Problem statement
Find every line in the records that holds the string "check". Copy each one.

Data excerpts:
============
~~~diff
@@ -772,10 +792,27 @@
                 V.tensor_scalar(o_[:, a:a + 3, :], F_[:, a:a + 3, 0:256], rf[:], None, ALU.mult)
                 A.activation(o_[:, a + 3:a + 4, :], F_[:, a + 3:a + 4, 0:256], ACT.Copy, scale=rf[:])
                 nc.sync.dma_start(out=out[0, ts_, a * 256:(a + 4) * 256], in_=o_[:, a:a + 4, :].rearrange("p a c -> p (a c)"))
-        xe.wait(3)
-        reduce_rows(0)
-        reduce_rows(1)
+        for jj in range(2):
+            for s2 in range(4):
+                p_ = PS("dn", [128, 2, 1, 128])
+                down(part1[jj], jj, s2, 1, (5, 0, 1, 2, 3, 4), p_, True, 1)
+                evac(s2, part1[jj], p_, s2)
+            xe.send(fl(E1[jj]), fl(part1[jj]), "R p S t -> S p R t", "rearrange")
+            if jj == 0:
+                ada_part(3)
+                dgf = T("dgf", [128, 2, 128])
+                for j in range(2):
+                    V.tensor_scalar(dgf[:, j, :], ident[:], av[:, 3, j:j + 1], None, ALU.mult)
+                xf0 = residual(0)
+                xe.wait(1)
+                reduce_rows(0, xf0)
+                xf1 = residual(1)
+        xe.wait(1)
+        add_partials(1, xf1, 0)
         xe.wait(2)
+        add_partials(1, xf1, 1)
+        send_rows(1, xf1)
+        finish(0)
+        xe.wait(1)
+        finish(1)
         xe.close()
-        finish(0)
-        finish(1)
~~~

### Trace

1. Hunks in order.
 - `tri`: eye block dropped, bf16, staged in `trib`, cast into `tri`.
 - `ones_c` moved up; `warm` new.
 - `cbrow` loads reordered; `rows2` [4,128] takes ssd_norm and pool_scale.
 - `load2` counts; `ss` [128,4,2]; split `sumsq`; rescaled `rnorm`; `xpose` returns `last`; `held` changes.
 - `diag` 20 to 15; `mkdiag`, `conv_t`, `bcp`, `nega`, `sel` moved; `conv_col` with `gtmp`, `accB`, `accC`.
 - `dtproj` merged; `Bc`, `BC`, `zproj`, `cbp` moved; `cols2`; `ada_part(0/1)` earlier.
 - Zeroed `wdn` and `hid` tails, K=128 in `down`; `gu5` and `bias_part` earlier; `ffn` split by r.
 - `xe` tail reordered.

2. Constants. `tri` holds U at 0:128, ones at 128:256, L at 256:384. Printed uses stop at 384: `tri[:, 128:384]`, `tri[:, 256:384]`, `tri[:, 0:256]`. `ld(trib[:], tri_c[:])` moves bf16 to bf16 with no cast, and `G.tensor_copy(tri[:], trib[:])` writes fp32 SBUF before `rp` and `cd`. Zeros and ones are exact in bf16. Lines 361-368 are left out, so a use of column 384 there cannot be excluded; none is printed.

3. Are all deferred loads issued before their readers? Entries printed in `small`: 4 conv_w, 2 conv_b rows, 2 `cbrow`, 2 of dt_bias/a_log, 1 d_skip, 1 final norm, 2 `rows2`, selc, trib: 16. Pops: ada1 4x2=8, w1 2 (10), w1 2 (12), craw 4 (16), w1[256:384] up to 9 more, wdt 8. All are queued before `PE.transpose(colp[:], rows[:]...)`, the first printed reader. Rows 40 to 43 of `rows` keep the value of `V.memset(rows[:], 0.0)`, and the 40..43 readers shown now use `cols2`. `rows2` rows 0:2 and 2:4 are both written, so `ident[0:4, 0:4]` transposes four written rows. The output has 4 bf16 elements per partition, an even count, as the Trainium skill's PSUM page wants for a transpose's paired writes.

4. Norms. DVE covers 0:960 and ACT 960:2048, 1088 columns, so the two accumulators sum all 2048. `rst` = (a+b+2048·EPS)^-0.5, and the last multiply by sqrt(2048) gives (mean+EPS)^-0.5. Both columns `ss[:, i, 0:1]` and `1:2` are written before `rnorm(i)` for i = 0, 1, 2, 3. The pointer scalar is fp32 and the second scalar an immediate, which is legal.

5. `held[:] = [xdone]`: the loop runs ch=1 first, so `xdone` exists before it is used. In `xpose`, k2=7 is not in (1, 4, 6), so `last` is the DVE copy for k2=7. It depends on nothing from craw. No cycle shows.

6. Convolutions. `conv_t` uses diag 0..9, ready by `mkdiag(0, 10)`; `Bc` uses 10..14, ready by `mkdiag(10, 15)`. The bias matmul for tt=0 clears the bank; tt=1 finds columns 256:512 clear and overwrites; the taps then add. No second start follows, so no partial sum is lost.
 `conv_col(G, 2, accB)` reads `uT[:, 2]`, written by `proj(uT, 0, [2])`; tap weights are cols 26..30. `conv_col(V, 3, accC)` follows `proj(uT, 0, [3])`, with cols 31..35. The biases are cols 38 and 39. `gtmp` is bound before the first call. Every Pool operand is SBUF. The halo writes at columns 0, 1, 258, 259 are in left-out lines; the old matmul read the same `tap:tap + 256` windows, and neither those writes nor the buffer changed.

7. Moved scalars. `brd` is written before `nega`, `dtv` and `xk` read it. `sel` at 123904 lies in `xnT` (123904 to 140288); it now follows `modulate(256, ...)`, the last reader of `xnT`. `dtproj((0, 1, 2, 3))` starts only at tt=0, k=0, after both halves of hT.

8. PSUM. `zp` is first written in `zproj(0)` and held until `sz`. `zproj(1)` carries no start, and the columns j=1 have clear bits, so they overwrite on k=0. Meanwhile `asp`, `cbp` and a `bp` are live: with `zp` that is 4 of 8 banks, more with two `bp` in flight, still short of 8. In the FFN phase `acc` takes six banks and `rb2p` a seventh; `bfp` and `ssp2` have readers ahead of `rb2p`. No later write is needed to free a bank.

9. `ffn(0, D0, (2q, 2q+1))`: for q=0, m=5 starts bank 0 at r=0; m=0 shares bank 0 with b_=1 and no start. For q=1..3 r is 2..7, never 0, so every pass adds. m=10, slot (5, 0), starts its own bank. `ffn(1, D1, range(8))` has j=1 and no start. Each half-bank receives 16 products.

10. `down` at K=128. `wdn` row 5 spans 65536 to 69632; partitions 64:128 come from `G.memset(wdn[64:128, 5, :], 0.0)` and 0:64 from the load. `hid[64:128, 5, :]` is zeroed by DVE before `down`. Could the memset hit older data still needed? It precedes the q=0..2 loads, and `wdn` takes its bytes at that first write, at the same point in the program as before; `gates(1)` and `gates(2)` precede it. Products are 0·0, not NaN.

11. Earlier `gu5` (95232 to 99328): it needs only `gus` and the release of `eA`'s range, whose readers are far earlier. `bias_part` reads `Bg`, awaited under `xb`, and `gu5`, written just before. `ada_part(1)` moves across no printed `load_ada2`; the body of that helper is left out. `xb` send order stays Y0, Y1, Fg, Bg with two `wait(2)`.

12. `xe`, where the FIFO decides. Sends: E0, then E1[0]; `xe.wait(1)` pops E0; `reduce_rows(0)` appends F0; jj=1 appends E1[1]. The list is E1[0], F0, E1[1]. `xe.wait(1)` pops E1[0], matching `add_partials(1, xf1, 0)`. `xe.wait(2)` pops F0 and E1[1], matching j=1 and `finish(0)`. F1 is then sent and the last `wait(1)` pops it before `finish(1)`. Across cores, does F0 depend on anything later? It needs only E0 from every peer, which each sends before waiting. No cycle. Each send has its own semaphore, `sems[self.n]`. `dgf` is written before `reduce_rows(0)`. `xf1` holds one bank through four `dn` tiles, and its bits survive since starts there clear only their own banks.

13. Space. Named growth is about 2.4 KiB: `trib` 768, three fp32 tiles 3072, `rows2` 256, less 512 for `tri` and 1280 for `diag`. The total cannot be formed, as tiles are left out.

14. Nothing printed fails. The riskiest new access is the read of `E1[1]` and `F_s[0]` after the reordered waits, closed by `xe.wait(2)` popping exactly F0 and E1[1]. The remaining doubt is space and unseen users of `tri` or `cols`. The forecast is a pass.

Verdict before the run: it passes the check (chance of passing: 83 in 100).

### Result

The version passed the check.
============
Answer for this exercise
Verdict before the run: it passes the check (chance of passing: 83 in 100).
The version passed the check.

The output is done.